== Work order ==
Repeat exactly, please, the opening lines of the data below, through and including the line where "HY_GROUPS = 8" sits.

The data below:

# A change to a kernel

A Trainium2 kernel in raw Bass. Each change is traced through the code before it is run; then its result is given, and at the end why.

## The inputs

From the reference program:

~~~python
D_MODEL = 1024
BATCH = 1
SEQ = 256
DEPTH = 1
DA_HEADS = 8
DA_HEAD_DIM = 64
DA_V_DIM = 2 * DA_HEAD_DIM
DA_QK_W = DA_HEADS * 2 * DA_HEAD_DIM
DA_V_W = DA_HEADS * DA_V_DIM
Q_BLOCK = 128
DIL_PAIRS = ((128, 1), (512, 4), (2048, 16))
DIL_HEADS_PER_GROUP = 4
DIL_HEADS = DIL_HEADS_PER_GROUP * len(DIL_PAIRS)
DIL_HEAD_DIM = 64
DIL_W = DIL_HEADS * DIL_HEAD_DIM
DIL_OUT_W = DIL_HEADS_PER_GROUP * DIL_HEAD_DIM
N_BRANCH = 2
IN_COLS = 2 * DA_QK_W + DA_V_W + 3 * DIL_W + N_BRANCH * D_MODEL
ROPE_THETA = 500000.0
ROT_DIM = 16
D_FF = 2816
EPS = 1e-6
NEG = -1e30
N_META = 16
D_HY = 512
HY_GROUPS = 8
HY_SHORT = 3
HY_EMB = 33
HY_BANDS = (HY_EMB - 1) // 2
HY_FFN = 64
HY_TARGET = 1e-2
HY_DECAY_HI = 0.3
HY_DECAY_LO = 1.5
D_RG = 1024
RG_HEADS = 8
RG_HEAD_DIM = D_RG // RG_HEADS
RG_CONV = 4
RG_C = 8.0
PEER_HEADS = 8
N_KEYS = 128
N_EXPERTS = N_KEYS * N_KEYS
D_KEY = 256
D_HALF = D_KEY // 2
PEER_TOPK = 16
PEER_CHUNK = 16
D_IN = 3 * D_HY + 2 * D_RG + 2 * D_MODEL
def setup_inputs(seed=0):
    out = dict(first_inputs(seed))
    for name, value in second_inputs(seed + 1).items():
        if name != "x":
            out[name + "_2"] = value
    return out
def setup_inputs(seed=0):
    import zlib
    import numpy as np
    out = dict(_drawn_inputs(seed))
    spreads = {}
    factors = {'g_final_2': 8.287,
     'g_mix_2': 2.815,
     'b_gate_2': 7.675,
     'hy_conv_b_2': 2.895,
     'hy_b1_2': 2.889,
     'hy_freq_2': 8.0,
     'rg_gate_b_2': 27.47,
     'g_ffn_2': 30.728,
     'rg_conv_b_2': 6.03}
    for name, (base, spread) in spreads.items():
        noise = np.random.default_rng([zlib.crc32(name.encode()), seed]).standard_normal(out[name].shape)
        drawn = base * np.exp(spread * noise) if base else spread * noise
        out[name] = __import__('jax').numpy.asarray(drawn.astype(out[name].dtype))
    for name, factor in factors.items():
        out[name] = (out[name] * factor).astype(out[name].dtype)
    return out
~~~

End of The data.

== Response area ==
# A change to a kernel

A Trainium2 kernel in raw Bass. Each change is traced through the code before it is run; then its result is given, and at the end why.

## The inputs

From the reference program:

~~~python
D_MODEL = 1024
BATCH = 1
SEQ = 256
DEPTH = 1
DA_HEADS = 8
DA_HEAD_DIM = 64
DA_V_DIM = 2 * DA_HEAD_DIM
DA_QK_W = DA_HEADS * 2 * DA_HEAD_DIM
DA_V_W = DA_HEADS * DA_V_DIM
Q_BLOCK = 128
DIL_PAIRS = ((128, 1), (512, 4), (2048, 16))
DIL_HEADS_PER_GROUP = 4
DIL_HEADS = DIL_HEADS_PER_GROUP * len(DIL_PAIRS)
DIL_HEAD_DIM = 64
DIL_W = DIL_HEADS * DIL_HEAD_DIM
DIL_OUT_W = DIL_HEADS_PER_GROUP * DIL_HEAD_DIM
N_BRANCH = 2
IN_COLS = 2 * DA_QK_W + DA_V_W + 3 * DIL_W + N_BRANCH * D_MODEL
ROPE_THETA = 500000.0
ROT_DIM = 16
D_FF = 2816
EPS = 1e-6
NEG = -1e30
N_META = 16
D_HY = 512
HY_GROUPS = 8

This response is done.